• _Your objective_: Once you find the line with "which stores a" in the data that follows, repeat it and every line after it exactly, through the line with "2. Does the".

• _Supplied records_:
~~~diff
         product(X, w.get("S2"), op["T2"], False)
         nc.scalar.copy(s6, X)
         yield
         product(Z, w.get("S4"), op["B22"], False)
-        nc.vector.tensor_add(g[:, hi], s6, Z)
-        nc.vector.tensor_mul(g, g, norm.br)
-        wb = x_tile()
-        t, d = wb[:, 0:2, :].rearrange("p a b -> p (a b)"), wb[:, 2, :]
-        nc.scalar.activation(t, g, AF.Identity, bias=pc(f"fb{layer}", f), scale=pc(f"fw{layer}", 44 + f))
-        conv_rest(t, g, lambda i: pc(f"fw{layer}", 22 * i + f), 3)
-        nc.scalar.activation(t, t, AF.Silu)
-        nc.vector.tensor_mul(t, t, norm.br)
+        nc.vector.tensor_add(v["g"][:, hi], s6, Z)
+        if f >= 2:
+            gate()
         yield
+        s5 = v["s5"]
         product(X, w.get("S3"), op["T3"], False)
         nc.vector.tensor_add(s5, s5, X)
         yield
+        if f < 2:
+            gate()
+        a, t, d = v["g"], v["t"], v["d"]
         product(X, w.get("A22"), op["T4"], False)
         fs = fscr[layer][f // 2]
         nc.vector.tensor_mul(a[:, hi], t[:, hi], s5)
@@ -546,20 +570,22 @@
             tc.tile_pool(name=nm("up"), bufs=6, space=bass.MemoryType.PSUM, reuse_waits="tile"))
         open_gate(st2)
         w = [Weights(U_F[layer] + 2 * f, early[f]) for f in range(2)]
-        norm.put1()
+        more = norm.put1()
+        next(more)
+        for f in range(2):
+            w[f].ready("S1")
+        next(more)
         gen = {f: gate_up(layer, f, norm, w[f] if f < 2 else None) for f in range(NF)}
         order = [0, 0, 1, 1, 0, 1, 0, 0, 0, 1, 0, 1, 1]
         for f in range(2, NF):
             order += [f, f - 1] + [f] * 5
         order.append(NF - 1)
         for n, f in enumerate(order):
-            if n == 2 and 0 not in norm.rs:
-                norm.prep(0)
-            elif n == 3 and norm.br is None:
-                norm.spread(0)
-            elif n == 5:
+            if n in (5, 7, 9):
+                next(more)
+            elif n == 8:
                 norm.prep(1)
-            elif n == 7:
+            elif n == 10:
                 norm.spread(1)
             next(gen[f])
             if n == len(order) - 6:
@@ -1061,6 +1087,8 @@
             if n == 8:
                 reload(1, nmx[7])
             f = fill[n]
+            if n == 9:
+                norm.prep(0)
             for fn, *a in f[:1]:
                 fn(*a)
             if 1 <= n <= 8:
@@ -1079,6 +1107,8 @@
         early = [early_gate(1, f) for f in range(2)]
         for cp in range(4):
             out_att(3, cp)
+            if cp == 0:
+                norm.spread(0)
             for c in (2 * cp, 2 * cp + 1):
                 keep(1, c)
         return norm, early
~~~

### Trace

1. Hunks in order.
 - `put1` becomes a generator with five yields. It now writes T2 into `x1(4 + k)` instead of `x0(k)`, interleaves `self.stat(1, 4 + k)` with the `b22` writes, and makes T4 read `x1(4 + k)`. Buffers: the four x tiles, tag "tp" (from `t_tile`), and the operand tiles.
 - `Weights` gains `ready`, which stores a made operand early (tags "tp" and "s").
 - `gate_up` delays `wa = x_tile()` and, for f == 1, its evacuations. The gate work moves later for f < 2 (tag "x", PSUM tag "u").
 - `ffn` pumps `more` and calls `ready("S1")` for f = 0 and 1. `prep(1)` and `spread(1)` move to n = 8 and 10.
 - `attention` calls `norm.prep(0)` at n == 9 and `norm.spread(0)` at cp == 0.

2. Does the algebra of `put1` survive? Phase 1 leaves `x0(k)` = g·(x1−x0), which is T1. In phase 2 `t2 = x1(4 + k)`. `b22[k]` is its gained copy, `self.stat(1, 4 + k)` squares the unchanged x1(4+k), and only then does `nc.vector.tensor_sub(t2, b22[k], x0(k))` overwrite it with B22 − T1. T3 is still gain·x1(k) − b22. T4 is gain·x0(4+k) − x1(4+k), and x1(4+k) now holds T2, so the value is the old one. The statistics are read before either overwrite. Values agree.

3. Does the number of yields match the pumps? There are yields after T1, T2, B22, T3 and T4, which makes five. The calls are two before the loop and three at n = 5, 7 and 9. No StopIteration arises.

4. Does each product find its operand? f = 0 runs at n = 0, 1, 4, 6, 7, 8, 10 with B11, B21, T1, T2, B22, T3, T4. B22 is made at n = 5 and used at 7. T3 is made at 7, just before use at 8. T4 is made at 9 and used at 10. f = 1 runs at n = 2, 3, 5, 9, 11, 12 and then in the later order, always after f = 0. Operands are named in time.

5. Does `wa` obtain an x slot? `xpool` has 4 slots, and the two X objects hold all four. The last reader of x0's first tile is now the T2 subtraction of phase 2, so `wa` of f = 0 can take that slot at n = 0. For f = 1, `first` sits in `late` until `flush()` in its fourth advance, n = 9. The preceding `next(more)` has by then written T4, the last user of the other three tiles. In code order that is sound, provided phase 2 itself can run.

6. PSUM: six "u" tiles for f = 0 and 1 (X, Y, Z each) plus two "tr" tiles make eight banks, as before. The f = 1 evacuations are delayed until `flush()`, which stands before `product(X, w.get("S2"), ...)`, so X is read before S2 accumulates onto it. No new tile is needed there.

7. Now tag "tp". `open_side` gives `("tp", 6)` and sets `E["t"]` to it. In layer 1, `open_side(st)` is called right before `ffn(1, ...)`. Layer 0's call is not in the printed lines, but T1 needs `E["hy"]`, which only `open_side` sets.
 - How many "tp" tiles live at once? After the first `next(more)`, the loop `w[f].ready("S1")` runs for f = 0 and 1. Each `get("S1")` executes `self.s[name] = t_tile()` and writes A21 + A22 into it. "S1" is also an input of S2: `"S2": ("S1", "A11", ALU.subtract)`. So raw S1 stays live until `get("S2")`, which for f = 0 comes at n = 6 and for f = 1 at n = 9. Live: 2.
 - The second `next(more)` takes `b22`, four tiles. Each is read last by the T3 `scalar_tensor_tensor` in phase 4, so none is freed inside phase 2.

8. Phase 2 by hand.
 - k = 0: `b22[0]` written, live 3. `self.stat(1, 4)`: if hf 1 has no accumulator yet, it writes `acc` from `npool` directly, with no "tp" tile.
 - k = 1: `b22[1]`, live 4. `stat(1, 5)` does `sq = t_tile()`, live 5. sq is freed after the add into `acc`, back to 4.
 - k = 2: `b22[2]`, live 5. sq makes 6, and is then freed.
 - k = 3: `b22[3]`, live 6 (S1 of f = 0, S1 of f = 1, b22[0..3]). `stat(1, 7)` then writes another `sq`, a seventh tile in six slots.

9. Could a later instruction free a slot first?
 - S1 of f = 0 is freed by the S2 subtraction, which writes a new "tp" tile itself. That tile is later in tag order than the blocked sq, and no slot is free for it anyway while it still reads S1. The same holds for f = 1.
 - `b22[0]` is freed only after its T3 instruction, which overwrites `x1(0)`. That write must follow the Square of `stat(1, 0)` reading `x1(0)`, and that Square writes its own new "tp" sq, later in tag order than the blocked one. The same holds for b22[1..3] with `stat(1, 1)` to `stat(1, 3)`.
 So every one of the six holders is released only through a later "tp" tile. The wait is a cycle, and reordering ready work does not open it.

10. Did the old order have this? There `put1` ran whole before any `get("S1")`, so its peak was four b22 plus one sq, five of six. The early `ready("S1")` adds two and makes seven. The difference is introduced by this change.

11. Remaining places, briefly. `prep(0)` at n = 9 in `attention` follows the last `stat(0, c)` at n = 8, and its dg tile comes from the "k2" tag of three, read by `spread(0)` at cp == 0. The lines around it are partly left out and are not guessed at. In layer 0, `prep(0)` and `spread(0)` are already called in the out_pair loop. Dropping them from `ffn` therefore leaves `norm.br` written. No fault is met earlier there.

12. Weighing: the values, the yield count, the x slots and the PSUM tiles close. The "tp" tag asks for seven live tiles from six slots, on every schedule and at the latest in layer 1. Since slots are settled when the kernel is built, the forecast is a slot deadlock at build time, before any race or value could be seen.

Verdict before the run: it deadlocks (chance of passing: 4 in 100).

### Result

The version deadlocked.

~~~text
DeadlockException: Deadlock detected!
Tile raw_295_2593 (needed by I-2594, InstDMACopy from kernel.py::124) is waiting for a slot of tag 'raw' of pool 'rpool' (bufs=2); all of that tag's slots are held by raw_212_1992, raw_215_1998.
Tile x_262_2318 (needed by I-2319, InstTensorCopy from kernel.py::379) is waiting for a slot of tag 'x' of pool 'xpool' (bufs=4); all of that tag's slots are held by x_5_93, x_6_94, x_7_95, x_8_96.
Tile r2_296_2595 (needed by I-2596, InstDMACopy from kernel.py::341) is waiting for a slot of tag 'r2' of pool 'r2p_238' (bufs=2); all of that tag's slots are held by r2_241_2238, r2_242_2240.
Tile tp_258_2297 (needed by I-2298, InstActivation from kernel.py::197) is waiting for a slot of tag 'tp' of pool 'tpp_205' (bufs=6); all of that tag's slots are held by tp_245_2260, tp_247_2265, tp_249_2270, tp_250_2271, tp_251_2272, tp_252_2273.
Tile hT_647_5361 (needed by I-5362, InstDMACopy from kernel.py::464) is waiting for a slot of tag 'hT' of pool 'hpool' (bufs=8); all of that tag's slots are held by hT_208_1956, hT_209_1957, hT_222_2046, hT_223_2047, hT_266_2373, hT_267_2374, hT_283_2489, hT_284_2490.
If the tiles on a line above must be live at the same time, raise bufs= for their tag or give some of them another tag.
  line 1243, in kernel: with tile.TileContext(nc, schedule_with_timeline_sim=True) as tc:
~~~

• _Exercise output_:
 - `Weights` gains `ready`, which stores a made operand early (tags "tp" and "s").
 - `gate_up` delays `wa = x_tile()` and, for f == 1, its evacuations. The gate work moves later for f < 2 (tag "x", PSUM tag "u").
 - `ffn` pumps `more` and calls `ready("S1")` for f = 0 and 1. `prep(1)` and `spread(1)` move to n = 8 and 10.
 - `attention` calls `norm.prep(0)` at n == 9 and `norm.spread(0)` at cp == 0.

2. Does the algebra of `put1` survive? Phase 1 leaves `x0(k)` = g·(x1−x0), which is T1. In phase 2 `t2 = x1(4 + k)`. `b22[k]` is its gained copy, `self.stat(1, 4 + k)` squares the unchanged x1(4+k), and only then does `nc.vector.tensor_sub(t2, b22[k], x0(k))` overwrite it with B22 − T1. T3 is still gain·x1(k) − b22. T4 is gain·x0(4+k) − x1(4+k), and x1(4+k) now holds T2, so the value is the old one. The statistics are read before either overwrite. Values agree.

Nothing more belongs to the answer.